■ **Assignment**: Take the material below and reproduce, word for word, only the lines from the line with "it is 65984." through the line with "5. Which banks".

■ **Exercise material**:

——————————

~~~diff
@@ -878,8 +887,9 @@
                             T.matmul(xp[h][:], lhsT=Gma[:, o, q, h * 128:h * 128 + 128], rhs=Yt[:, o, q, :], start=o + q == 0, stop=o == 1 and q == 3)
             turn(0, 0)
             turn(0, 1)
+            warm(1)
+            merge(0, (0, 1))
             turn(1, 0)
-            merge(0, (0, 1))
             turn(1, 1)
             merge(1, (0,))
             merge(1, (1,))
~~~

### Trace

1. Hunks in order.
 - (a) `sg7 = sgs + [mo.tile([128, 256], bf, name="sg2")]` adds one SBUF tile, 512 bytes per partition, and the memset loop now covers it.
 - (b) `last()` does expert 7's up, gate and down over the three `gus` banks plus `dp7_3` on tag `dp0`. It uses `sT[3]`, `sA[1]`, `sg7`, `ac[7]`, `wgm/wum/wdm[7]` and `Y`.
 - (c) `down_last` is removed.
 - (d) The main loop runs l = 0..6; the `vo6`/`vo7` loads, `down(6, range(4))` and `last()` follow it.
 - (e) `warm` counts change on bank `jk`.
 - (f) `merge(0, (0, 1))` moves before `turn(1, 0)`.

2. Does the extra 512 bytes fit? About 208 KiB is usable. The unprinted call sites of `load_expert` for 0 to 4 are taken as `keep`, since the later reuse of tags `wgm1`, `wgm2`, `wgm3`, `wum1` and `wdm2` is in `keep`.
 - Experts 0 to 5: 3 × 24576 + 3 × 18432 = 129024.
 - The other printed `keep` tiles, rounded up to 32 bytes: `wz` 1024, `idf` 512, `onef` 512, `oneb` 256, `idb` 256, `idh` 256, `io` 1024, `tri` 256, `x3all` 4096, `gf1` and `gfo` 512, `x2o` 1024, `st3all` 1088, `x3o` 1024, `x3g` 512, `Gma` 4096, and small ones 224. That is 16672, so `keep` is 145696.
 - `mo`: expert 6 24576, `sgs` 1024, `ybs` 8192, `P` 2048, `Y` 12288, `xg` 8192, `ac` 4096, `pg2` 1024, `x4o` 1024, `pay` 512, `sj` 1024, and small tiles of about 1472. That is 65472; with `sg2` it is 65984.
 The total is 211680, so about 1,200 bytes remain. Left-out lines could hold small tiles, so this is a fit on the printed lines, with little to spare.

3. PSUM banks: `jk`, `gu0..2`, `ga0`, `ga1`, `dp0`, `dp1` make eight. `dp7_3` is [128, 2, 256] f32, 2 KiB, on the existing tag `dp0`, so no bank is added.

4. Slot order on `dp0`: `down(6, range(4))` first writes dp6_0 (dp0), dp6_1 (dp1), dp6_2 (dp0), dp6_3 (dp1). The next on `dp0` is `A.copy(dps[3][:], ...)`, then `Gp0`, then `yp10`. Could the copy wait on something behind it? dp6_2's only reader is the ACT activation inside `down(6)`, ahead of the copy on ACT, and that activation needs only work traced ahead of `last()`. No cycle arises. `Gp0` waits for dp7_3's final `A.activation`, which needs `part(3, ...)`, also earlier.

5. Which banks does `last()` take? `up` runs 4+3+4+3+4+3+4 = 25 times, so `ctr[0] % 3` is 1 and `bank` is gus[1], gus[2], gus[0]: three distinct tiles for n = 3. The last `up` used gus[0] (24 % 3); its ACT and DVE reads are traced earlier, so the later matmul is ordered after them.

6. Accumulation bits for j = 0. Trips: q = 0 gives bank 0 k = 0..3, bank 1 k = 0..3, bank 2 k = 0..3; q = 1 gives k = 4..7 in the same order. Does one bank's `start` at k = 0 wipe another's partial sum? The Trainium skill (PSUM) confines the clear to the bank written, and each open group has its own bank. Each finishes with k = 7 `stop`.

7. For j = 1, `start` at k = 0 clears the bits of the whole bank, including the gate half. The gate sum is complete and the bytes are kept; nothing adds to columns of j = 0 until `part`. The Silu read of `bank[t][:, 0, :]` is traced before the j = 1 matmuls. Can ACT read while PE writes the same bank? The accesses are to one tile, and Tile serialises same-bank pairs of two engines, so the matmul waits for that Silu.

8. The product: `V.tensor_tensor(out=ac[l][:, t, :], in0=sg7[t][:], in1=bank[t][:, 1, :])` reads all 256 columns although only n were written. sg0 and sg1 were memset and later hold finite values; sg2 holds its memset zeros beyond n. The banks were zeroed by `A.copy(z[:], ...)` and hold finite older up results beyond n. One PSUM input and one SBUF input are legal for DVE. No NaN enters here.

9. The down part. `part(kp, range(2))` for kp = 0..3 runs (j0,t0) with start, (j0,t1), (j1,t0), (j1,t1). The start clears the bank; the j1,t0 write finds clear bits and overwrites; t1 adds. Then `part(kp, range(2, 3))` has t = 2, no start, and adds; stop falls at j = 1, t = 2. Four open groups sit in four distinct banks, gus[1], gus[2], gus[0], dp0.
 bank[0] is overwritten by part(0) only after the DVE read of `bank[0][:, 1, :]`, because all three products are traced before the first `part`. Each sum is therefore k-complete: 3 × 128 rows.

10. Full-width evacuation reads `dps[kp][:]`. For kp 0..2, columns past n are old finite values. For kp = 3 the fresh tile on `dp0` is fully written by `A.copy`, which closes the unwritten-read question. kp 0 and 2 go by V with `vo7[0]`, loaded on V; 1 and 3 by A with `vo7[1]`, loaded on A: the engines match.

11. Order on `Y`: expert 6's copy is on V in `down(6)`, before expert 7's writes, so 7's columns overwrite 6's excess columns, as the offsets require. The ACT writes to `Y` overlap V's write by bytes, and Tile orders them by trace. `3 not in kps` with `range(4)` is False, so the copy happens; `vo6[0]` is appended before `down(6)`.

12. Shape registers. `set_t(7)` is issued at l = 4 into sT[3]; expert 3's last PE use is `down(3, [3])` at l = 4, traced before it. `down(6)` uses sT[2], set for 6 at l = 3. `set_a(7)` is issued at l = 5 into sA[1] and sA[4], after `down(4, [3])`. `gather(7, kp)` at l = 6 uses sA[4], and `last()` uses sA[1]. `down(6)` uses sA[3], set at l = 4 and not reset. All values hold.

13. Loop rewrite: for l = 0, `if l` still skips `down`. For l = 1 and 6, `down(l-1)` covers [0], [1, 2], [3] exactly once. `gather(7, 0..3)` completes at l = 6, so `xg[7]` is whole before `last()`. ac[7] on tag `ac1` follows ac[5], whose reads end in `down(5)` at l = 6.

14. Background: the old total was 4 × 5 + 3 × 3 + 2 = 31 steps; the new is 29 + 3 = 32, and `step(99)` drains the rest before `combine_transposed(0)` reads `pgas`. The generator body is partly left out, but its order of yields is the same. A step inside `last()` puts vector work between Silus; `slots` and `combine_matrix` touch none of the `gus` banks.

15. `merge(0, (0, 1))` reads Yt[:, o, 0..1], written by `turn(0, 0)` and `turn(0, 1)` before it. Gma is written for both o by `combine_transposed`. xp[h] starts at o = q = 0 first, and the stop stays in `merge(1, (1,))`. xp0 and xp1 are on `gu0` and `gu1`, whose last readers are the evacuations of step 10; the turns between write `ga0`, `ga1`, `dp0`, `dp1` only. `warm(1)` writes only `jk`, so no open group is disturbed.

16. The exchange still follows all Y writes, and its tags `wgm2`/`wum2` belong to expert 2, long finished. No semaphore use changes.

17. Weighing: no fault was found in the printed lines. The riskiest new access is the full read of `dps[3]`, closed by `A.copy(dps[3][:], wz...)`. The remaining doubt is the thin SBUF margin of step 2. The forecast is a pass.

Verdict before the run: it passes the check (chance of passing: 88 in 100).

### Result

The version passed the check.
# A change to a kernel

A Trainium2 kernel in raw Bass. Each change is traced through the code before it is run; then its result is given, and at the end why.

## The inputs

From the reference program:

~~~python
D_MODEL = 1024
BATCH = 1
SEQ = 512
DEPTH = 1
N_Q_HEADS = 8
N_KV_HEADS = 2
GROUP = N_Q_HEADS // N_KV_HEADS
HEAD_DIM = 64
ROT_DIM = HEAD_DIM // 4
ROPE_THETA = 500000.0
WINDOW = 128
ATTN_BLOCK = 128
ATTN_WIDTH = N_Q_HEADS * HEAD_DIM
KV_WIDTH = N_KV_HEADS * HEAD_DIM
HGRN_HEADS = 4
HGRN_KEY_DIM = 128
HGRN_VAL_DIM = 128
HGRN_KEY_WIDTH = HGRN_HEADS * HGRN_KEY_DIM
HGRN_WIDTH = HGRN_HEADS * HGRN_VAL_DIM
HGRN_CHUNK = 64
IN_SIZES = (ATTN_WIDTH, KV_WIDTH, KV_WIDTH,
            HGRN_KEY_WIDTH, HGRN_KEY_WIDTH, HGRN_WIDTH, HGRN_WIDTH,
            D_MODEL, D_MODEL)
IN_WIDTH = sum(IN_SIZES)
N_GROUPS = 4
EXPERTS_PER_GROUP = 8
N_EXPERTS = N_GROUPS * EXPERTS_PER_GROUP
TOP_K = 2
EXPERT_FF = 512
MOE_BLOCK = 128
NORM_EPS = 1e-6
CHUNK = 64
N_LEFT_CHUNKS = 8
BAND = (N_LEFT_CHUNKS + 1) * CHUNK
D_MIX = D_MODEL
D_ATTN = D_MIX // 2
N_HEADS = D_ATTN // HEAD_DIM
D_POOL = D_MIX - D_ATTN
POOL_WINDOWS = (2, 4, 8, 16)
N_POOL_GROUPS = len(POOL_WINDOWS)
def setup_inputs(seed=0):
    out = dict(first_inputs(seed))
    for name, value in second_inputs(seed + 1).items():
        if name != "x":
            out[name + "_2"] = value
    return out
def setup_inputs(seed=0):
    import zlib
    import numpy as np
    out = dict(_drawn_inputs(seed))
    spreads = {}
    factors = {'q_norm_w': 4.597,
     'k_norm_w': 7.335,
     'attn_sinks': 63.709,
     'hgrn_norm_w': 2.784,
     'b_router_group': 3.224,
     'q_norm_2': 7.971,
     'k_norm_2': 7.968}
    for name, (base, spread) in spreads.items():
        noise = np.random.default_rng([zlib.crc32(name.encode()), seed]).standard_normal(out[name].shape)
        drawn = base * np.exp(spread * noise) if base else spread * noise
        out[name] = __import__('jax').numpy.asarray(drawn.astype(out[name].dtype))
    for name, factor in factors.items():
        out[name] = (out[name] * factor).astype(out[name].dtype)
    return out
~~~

——————————

■ **Solution**:
 - `mo`: expert 6 24576, `sgs` 1024, `ybs` 8192, `P` 2048, `Y` 12288, `xg` 8192, `ac` 4096, `pg2` 1024, `x4o` 1024, `pay` 512, `sj` 1024, and small tiles of about 1472. That is 65472; with `sg2` it is 65984.
 The total is 211680, so about 1,200 bytes remain. Left-out lines could hold small tiles, so this is a fit on the printed lines, with little to spare.

3. PSUM banks: `jk`, `gu0..2`, `ga0`, `ga1`, `dp0`, `dp1` make eight. `dp7_3` is [128, 2, 256] f32, 2 KiB, on the existing tag `dp0`, so no bank is added.

4. Slot order on `dp0`: `down(6, range(4))` first writes dp6_0 (dp0), dp6_1 (dp1), dp6_2 (dp0), dp6_3 (dp1). The next on `dp0` is `A.copy(dps[3][:], ...)`, then `Gp0`, then `yp10`. Could the copy wait on something behind it? dp6_2's only reader is the ACT activation inside `down(6)`, ahead of the copy on ACT, and that activation needs only work traced ahead of `last()`. No cycle arises. `Gp0` waits for dp7_3's final `A.activation`, which needs `part(3, ...)`, also earlier.

5. Which banks does `last()` take? `up` runs 4+3+4+3+4+3+4 = 25 times, so `ctr[0] % 3` is 1 and `bank` is gus[1], gus[2], gus[0]: three distinct tiles for n = 3. The last `up` used gus[0] (24 % 3); its ACT and DVE reads are traced earlier, so the later matmul is ordered after them.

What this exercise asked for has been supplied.